■ What you are asked to do ■
Some of the lines below need repeating. Reproduce exactly those between the lines holding "- PE conv: step" and "- PE attention: q/k", inclusive.

■ Dataset records ■
::::::::
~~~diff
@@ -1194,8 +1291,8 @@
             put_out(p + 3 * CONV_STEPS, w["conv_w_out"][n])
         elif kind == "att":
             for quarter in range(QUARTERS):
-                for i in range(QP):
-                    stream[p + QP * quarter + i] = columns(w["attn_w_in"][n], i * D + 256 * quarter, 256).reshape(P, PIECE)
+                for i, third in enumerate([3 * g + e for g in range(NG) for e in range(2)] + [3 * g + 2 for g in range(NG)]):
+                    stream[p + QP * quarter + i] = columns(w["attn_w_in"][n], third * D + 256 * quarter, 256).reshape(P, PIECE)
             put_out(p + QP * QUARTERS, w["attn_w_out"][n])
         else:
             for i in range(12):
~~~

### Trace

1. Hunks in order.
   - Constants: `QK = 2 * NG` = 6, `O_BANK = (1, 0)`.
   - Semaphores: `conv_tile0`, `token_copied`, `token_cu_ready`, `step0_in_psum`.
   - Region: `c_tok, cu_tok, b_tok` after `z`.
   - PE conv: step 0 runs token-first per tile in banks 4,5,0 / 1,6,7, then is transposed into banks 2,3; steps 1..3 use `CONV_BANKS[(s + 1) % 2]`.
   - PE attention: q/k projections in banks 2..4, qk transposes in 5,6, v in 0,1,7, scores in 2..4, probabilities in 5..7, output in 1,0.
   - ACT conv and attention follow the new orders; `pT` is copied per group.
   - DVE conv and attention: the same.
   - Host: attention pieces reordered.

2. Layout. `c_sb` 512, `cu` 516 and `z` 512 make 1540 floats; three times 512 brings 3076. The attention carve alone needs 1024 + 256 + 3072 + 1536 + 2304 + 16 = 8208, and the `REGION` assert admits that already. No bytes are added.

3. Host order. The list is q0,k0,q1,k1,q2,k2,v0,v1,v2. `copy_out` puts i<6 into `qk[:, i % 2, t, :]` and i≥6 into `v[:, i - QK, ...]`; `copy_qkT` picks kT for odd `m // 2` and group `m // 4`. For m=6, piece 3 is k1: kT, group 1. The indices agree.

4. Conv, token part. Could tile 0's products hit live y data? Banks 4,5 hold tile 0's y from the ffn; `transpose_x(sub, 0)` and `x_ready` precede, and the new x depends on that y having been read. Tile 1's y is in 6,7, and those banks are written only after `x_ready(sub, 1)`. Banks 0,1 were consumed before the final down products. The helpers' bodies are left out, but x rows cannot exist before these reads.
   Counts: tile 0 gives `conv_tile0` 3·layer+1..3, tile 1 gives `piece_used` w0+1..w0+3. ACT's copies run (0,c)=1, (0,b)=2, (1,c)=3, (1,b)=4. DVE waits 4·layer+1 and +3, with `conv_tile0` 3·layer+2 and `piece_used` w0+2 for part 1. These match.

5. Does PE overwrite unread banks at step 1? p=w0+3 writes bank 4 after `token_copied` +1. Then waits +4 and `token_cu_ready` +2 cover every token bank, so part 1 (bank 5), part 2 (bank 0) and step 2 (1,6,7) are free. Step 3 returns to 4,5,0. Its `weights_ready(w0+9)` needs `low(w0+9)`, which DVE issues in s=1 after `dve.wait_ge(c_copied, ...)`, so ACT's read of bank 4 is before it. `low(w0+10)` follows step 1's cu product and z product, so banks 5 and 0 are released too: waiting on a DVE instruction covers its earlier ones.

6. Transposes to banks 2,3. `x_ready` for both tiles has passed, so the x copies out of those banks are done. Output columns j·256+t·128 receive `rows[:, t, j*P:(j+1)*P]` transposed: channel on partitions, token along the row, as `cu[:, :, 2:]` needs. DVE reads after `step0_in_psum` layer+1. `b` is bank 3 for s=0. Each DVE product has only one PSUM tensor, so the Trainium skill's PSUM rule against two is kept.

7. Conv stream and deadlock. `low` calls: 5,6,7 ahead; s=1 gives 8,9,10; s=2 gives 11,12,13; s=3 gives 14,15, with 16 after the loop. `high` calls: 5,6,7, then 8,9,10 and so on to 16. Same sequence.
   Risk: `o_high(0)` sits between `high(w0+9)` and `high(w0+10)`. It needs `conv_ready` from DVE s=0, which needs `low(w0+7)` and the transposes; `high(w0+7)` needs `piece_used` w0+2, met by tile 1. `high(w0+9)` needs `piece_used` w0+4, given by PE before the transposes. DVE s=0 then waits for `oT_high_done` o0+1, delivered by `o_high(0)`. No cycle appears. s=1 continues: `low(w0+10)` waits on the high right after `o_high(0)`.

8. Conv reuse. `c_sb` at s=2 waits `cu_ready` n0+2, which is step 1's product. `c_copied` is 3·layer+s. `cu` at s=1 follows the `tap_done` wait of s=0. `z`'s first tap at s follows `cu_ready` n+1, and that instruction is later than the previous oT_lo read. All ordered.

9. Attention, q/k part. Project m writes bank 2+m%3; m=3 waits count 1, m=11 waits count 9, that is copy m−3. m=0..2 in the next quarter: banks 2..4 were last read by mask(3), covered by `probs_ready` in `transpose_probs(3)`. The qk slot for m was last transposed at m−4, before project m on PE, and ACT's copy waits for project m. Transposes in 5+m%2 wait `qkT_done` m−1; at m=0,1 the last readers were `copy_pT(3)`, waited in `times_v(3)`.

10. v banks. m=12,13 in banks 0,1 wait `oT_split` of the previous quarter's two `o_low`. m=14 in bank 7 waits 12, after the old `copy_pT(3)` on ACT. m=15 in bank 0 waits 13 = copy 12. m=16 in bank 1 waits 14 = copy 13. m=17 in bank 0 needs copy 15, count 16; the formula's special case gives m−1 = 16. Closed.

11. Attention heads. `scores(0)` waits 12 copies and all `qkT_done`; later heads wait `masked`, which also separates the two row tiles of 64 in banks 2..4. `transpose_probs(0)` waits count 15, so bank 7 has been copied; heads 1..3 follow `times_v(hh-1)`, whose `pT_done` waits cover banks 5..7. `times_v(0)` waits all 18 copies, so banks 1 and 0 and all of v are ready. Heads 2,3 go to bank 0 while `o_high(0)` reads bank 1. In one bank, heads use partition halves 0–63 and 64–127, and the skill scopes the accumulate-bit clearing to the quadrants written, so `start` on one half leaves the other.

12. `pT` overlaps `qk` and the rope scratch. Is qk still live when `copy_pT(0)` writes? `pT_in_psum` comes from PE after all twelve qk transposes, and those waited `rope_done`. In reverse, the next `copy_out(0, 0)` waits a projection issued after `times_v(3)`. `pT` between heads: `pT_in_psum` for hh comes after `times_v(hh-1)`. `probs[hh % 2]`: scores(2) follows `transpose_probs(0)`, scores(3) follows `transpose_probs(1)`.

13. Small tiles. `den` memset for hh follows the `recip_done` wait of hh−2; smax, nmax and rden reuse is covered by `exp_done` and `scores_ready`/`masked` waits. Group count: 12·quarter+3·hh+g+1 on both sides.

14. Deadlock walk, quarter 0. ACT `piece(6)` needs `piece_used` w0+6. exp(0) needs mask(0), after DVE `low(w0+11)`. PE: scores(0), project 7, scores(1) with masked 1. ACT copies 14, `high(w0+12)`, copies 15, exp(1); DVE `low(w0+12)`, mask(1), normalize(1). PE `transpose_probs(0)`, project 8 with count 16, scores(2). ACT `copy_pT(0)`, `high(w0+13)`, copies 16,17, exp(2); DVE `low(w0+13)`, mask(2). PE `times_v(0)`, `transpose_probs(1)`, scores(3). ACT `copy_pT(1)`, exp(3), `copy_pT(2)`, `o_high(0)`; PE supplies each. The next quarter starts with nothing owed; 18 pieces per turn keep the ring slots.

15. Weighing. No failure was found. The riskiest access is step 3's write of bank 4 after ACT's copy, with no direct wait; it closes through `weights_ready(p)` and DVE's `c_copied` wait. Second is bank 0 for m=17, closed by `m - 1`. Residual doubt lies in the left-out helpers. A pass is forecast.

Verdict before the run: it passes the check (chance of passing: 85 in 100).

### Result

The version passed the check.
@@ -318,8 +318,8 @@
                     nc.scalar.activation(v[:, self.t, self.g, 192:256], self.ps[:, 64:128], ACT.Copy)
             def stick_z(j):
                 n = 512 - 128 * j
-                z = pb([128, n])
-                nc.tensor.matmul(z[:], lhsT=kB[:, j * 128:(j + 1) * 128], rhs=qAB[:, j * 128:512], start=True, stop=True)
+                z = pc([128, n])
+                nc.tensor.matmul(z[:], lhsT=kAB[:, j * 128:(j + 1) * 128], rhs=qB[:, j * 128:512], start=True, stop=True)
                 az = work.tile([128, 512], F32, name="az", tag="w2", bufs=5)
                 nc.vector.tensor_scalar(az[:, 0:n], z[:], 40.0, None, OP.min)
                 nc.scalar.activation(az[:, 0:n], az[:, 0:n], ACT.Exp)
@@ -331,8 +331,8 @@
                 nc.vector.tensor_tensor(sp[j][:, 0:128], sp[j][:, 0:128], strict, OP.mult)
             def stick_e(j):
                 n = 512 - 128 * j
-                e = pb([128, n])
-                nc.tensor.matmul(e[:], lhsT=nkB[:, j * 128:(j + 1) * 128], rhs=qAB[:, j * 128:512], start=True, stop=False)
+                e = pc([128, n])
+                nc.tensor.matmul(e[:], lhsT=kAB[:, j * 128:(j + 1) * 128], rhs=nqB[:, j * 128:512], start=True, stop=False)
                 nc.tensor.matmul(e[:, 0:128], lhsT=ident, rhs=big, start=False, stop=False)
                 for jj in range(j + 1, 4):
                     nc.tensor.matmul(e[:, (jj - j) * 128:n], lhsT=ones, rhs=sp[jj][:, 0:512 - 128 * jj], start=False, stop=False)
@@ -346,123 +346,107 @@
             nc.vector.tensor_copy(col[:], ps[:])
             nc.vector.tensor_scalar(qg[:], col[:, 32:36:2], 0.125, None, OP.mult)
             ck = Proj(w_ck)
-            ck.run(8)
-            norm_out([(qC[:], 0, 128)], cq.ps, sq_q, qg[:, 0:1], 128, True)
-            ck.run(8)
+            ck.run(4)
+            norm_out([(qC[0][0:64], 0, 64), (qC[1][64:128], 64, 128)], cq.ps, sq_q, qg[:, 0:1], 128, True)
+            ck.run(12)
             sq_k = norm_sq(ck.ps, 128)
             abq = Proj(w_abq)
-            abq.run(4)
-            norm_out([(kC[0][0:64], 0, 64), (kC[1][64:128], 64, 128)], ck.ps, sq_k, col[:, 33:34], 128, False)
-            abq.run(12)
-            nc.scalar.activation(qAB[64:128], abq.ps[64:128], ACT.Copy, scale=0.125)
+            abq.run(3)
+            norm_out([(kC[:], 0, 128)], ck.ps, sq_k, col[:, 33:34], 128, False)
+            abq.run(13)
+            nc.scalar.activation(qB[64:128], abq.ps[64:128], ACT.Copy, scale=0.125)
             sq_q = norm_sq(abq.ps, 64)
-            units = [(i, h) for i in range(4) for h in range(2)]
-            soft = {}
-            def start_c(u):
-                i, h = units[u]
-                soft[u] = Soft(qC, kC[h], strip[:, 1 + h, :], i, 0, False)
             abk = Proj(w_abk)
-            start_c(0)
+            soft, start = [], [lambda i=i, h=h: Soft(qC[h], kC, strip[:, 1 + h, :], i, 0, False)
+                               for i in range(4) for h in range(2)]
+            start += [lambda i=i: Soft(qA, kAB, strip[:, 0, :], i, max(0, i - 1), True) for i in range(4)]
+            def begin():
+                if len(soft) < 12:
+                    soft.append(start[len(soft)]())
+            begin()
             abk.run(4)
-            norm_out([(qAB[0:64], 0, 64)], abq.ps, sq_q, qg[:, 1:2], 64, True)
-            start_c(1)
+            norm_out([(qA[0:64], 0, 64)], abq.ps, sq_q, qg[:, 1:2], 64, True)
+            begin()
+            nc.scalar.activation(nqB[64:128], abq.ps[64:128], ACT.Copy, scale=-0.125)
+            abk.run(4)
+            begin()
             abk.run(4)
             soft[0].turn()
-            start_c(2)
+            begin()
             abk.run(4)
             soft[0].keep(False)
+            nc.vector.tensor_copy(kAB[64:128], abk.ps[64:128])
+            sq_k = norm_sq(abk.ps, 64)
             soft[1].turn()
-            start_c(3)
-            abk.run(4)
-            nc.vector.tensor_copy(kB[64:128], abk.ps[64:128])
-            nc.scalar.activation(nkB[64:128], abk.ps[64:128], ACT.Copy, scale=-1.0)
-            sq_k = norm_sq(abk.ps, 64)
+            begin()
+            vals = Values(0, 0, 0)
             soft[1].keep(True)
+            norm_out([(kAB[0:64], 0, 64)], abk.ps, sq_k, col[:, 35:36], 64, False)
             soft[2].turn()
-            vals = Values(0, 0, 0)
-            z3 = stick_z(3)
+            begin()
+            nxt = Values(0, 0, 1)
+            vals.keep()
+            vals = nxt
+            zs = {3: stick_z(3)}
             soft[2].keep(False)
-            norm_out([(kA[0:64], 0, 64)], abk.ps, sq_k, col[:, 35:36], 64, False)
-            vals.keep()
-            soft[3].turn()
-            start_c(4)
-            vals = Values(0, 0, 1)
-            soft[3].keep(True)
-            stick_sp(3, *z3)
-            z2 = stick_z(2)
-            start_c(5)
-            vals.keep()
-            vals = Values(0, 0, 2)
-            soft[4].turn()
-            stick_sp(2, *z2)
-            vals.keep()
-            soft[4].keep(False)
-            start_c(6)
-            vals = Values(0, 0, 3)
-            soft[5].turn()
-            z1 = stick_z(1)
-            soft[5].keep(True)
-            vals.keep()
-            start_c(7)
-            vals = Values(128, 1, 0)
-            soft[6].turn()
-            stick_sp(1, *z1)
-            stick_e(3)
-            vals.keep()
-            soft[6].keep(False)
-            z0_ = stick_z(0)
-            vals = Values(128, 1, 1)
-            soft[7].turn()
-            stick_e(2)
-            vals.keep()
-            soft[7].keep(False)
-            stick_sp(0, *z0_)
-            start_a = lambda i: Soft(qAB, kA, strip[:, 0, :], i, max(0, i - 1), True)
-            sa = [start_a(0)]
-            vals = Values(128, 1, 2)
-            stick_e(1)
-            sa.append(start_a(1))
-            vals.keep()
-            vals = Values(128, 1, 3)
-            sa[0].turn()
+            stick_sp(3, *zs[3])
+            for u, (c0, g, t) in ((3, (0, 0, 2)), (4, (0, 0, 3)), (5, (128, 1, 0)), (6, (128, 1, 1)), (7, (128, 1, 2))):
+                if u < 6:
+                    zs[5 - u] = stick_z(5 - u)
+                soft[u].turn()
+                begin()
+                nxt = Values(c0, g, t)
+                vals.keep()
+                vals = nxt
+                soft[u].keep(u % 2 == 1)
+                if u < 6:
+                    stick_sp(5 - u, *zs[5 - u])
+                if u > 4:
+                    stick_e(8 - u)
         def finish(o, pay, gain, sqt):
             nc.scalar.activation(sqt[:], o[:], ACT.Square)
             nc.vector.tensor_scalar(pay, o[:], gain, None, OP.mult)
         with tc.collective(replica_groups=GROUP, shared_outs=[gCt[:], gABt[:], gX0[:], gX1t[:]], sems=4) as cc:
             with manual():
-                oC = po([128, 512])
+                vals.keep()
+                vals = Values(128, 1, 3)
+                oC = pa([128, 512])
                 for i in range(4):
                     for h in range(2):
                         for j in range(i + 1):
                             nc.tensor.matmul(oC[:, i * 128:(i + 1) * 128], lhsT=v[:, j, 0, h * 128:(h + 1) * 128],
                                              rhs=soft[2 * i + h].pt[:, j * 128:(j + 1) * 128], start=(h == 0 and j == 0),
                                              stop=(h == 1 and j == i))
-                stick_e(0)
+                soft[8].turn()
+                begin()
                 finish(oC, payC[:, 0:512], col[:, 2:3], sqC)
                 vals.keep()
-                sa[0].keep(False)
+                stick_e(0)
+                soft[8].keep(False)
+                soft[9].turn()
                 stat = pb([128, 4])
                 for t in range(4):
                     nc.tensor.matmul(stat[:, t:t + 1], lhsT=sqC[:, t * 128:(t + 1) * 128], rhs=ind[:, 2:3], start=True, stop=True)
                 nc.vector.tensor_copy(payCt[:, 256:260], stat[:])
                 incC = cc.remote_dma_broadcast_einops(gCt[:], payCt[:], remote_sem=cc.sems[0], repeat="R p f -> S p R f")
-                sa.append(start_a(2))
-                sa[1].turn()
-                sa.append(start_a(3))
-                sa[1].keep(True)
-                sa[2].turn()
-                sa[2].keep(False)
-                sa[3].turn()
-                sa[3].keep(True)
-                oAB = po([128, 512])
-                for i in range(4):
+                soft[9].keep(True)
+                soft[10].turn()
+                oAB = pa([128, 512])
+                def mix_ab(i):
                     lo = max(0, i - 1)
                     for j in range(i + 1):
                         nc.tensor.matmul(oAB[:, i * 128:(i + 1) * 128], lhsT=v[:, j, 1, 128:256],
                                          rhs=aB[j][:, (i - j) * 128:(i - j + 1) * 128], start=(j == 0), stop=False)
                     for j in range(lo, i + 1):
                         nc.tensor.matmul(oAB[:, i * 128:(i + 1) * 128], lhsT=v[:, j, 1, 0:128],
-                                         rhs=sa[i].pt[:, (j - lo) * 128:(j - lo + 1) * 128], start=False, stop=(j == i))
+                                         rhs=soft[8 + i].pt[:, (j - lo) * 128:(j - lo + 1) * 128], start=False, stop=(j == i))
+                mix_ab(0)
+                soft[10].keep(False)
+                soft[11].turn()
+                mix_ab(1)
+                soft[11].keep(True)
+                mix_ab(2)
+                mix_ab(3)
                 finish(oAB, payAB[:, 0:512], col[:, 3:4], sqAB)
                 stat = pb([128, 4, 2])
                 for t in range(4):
::::::::
■ Solution ■
   - PE conv: step 0 runs token-first per tile in banks 4,5,0 / 1,6,7, then is transposed into banks 2,3; steps 1..3 use `CONV_BANKS[(s + 1) % 2]`.
   - PE attention: q/k projections in banks 2..4, qk transposes in 5,6, v in 0,1,7, scores in 2..4, probabilities in 5..7, output in 1,0.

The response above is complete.